ASSIGNMENT — Every line of the records that holds the word "sized" should be copied.

INPUT DATA —
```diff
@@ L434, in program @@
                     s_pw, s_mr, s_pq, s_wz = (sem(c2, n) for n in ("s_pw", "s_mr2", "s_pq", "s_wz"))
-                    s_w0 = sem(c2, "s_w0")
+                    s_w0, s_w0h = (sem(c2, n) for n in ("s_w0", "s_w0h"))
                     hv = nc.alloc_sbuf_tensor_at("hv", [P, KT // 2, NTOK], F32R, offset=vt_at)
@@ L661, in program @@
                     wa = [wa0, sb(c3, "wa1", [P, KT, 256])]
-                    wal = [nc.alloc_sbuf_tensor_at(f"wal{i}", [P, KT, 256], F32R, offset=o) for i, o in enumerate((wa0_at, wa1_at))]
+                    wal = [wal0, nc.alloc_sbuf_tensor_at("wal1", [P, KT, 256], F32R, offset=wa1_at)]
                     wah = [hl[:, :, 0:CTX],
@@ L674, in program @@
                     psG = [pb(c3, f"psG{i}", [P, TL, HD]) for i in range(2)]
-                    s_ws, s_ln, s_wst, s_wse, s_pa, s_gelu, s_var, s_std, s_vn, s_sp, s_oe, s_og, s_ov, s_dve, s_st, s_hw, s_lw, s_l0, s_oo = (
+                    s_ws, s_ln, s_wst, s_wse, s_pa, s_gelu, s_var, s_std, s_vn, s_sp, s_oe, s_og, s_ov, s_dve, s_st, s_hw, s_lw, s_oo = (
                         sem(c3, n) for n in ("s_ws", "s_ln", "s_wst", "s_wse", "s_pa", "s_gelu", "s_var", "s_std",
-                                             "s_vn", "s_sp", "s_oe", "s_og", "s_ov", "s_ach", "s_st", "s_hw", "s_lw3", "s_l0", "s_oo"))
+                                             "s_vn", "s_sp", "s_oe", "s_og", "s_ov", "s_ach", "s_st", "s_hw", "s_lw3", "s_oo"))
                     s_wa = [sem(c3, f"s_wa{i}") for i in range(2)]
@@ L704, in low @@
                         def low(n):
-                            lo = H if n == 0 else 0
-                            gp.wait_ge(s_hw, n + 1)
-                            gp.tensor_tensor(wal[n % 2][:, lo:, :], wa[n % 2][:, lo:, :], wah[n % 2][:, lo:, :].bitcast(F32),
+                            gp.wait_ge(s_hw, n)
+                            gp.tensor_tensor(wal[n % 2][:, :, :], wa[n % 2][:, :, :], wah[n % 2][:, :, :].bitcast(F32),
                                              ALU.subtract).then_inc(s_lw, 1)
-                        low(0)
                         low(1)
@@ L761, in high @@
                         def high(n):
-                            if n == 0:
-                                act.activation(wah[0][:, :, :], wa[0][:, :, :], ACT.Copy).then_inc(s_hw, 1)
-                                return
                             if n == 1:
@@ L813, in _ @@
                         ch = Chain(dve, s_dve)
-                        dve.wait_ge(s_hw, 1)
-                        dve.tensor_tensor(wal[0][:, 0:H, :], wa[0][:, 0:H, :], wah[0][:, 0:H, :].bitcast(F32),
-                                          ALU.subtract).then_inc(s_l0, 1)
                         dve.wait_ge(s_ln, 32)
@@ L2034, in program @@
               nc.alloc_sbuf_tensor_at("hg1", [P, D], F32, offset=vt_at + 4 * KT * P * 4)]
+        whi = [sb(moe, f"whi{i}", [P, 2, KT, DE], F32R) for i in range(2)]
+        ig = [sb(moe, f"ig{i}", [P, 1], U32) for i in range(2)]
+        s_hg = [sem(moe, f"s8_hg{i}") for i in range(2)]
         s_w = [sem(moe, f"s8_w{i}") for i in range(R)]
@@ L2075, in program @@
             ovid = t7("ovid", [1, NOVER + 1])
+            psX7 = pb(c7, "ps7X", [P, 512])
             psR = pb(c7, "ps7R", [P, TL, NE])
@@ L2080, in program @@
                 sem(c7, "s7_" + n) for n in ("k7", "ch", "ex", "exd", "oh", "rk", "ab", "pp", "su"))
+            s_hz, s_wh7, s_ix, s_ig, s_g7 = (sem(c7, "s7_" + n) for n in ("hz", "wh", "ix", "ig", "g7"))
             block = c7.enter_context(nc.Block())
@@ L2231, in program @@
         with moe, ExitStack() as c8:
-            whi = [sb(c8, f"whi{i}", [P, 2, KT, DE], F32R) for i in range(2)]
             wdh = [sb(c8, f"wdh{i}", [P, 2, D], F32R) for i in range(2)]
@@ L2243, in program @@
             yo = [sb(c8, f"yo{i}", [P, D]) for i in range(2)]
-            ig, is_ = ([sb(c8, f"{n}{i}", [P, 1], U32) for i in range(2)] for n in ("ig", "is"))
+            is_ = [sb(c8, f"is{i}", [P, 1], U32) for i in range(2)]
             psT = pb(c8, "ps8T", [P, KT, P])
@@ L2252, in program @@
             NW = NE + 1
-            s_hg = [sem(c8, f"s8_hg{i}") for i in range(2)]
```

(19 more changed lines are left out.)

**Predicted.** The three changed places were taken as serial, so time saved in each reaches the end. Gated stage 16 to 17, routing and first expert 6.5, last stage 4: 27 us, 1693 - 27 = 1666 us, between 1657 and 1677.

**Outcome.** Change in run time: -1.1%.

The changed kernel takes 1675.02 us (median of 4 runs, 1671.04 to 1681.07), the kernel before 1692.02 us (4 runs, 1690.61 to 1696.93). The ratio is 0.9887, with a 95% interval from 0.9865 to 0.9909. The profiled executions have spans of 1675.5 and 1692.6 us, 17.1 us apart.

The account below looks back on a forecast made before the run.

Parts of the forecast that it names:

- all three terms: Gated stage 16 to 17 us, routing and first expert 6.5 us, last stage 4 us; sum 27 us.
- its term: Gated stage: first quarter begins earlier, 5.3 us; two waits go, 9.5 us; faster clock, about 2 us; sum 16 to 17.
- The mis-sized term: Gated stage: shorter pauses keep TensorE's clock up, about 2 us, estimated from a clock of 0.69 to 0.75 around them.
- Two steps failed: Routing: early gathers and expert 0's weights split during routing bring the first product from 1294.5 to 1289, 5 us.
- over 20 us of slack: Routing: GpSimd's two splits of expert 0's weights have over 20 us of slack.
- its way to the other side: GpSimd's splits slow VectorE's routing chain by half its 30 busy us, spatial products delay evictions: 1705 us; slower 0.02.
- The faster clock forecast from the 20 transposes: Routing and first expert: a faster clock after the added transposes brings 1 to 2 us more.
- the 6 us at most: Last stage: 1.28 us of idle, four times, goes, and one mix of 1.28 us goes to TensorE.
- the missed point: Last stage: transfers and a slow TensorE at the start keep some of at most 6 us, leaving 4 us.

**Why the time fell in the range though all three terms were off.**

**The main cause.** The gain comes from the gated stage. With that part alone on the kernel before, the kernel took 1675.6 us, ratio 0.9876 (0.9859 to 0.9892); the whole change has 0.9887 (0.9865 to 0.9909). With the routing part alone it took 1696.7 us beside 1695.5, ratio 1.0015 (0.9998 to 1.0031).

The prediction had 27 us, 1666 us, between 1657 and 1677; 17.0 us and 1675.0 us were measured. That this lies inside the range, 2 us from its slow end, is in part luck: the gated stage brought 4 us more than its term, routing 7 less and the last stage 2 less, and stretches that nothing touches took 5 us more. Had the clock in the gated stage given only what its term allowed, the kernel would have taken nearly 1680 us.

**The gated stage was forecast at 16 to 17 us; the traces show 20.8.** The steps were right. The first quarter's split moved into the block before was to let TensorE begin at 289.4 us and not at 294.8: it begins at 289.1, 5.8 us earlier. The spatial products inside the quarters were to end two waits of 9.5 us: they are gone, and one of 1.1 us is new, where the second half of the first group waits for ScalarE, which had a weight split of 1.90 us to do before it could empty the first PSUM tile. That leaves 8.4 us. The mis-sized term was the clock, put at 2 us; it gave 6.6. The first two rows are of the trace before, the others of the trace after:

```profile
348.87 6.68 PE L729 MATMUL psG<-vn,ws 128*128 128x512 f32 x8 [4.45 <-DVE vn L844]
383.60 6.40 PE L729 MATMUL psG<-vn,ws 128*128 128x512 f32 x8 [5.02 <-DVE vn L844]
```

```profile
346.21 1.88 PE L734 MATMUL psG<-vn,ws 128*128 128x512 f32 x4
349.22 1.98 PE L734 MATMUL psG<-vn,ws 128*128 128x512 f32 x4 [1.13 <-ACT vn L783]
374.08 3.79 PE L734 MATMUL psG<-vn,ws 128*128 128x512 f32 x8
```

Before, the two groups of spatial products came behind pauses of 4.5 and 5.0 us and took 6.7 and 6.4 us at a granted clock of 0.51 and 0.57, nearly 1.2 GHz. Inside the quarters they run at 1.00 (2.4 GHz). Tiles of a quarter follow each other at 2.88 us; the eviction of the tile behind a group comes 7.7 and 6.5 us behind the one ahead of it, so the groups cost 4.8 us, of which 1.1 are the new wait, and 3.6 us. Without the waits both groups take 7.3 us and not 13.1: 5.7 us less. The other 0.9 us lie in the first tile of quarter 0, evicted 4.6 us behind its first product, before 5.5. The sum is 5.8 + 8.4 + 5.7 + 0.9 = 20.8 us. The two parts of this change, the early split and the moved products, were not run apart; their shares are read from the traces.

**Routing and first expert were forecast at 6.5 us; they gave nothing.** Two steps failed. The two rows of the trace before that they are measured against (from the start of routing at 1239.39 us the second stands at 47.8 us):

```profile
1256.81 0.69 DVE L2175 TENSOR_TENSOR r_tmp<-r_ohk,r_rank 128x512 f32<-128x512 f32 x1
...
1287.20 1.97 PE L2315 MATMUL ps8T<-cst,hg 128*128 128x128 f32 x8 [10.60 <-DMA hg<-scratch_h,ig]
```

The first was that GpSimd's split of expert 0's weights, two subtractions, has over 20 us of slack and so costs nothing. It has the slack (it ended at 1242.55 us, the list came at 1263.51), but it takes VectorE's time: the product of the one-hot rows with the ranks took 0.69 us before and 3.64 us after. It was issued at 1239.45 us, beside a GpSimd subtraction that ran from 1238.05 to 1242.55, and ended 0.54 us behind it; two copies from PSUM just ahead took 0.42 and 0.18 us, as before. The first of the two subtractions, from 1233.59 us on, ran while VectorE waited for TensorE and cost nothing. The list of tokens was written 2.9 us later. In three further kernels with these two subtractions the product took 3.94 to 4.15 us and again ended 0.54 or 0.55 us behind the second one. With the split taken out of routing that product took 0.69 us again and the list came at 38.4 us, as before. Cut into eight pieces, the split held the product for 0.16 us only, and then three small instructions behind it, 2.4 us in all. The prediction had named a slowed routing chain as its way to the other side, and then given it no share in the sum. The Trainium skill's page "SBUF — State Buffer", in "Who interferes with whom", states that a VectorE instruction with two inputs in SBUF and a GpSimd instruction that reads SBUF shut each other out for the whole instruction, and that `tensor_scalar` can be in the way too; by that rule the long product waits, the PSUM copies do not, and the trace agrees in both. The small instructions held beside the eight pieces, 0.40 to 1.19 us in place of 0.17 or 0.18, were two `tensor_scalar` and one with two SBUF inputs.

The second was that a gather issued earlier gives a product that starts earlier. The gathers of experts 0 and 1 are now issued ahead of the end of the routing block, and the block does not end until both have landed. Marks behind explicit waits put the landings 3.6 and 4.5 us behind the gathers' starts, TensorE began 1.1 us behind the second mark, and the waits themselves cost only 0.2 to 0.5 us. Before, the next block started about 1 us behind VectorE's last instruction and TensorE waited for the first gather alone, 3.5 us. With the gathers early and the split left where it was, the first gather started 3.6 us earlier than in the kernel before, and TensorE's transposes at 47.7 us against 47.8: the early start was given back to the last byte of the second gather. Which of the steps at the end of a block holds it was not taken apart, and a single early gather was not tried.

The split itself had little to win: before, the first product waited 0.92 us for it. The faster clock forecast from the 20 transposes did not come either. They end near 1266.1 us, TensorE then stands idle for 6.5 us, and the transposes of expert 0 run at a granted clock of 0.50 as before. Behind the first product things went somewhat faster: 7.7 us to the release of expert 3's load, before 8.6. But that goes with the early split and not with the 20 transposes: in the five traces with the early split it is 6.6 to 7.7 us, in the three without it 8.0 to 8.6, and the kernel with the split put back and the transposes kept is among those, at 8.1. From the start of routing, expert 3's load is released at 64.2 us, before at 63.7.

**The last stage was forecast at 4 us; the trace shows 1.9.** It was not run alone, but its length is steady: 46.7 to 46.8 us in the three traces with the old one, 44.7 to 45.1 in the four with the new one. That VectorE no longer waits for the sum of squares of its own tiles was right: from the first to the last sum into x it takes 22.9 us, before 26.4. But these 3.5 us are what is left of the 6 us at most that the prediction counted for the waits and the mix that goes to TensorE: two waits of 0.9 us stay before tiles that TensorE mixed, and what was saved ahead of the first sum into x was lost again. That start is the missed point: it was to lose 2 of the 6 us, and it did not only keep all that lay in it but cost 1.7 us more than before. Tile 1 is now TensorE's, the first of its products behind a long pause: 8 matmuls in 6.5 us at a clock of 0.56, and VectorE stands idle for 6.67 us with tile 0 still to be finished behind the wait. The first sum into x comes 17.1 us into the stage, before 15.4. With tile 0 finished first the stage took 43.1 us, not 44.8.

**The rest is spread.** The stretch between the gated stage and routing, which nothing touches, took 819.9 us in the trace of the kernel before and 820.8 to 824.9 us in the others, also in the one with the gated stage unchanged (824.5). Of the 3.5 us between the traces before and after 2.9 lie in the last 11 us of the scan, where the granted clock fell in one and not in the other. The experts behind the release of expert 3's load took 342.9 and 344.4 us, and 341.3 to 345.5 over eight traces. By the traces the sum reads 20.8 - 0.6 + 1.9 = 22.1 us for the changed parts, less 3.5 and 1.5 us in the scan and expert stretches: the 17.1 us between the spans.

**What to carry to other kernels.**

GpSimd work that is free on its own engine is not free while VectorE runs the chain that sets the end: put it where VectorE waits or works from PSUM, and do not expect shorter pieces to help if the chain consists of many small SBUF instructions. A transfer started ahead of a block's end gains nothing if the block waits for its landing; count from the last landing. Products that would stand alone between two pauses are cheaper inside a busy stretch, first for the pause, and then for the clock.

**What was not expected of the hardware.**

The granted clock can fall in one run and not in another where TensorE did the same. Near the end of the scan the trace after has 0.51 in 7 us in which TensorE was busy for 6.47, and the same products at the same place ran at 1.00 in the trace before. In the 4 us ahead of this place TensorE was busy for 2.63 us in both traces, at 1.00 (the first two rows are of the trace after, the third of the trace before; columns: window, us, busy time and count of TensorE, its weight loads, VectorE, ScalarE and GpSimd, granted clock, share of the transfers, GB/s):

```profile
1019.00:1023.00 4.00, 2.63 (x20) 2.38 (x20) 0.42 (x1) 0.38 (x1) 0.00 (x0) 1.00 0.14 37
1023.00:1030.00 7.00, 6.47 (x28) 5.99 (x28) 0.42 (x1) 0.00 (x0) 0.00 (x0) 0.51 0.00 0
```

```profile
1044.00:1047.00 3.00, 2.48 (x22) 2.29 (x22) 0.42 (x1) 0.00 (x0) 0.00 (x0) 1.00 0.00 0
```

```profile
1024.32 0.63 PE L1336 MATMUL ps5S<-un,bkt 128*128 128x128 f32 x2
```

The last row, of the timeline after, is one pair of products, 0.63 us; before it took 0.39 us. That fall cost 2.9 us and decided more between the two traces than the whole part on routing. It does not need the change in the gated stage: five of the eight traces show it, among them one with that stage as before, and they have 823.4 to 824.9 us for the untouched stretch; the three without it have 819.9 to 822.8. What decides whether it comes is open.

REPLY TO THE TASK —
- The mis-sized term: Gated stage: shorter pauses keep TensorE's clock up, about 2 us, estimated from a clock of 0.69 to 0.75 around them.
**The gated stage was forecast at 16 to 17 us; the traces show 20.8.** The steps were right. The first quarter's split moved into the block before was to let TensorE begin at 289.4 us and not at 294.8: it begins at 289.1, 5.8 us earlier. The spatial products inside the quarters were to end two waits of 9.5 us: they are gone, and one of 1.1 us is new, where the second half of the first group waits for ScalarE, which had a weight split of 1.90 us to do before it could empty the first PSUM tile. That leaves 8.4 us. The mis-sized term was the clock, put at 2 us; it gave 6.6. The first two rows are of the trace before, the others of the trace after:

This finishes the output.